ASSIGNMENT: The answer must be a single number: how many lines in this listing hold the word "orders".

** Opening DATA EXCERPTS block **

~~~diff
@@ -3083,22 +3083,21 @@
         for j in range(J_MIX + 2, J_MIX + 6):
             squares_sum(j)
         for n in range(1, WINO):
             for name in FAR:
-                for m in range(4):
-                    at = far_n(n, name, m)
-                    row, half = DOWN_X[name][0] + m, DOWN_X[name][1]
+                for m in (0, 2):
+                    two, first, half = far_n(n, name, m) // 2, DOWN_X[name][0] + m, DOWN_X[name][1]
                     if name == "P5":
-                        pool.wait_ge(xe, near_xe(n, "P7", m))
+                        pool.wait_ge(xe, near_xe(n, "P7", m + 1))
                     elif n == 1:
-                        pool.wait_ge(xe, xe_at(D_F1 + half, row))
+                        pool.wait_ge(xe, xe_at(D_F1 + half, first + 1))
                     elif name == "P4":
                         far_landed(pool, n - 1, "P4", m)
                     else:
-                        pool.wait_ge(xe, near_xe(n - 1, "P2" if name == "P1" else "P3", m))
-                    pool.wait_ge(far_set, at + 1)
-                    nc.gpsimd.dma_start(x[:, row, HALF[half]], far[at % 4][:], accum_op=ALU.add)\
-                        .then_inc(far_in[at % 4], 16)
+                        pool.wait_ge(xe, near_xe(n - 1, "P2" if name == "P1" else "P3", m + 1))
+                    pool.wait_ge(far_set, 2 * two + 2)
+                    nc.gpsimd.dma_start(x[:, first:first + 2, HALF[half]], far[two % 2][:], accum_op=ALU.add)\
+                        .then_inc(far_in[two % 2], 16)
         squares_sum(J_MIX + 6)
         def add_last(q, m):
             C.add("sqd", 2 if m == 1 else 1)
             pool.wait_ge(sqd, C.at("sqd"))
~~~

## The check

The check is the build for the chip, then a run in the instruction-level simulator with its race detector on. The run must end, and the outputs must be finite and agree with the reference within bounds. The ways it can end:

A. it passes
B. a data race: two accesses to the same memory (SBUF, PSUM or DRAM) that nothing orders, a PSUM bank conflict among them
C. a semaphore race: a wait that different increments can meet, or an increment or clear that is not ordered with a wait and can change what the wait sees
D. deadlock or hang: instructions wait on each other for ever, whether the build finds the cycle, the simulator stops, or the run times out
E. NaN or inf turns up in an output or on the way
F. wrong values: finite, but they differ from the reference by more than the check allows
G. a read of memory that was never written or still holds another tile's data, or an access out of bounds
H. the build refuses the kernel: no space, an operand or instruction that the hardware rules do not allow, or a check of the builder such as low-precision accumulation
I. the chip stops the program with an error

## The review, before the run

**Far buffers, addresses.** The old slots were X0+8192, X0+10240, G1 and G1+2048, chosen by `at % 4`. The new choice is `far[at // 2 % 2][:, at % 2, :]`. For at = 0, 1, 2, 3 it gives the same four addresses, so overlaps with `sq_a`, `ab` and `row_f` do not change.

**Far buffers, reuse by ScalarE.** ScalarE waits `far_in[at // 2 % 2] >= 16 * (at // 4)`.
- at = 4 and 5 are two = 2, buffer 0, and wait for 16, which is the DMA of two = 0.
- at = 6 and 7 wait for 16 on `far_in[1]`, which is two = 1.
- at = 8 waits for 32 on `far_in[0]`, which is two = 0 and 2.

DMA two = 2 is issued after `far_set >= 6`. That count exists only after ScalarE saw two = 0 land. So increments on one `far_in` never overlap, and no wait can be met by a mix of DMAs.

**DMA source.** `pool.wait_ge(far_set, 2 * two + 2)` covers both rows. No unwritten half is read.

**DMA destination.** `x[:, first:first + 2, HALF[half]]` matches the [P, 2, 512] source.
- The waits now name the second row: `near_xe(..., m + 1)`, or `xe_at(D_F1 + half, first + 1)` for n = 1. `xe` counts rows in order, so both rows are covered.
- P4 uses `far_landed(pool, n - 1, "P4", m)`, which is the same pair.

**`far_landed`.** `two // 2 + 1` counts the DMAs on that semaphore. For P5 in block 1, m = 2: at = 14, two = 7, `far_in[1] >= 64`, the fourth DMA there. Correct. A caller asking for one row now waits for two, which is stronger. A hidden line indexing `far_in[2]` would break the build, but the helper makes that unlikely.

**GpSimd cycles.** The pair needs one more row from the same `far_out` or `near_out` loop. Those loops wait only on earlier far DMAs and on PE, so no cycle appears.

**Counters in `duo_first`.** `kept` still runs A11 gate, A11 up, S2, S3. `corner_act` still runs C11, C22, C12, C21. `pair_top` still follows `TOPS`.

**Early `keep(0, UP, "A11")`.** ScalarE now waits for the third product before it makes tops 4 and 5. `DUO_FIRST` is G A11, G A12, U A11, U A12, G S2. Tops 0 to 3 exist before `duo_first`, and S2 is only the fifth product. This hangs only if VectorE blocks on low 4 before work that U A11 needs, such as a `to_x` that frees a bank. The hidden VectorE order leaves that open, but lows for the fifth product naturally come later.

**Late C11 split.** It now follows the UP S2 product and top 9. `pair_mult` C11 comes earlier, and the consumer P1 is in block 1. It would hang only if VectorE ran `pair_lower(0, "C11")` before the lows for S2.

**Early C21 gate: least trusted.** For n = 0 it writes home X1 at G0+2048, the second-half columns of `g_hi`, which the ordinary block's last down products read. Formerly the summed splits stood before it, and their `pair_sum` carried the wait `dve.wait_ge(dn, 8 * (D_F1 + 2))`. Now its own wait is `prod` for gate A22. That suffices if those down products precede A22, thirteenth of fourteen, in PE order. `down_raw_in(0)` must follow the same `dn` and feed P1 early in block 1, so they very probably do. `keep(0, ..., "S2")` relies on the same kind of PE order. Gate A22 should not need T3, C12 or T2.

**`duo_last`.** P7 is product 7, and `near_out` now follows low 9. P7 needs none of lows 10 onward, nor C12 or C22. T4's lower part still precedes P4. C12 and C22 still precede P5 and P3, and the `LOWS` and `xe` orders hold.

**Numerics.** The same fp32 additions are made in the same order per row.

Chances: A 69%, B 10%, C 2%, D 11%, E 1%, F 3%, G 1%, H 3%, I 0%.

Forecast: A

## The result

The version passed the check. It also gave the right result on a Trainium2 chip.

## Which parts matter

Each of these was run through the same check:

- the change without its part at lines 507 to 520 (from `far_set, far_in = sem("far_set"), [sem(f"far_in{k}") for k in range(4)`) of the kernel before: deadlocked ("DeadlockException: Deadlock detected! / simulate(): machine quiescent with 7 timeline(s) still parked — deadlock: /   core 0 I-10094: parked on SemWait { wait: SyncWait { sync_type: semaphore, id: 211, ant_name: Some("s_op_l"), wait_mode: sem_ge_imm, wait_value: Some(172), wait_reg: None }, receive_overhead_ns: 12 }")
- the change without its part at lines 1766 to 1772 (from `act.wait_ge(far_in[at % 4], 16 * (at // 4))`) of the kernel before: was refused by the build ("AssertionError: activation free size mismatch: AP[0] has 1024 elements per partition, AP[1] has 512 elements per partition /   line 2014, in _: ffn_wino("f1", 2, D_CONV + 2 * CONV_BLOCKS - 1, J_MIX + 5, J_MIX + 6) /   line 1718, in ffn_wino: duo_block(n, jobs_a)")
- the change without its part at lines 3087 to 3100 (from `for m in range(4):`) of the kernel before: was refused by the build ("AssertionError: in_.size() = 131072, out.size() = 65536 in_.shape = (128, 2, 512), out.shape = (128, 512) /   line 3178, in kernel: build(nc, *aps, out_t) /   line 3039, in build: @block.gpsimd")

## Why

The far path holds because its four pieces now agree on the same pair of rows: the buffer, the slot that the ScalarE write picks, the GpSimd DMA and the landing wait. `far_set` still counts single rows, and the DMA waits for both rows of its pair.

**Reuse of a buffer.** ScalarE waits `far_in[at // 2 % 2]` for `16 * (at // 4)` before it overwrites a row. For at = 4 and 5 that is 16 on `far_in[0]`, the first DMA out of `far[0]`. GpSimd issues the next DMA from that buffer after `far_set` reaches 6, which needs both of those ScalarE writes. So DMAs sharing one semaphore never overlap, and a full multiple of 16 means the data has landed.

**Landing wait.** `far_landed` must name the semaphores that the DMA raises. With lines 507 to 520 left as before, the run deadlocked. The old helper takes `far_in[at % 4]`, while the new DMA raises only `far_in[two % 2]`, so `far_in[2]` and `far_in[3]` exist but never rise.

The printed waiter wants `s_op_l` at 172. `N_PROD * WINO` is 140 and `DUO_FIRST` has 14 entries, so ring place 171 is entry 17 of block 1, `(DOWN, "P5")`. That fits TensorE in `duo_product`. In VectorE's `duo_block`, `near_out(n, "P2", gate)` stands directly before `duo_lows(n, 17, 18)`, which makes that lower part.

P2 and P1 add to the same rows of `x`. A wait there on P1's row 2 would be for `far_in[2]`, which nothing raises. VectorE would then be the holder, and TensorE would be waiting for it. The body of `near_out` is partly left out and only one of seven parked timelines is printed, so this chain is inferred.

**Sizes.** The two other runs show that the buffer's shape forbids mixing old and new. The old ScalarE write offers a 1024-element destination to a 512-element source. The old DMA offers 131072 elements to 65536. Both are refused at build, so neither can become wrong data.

** Closing DATA EXCERPTS block **

THE COMPLETED TASK: 2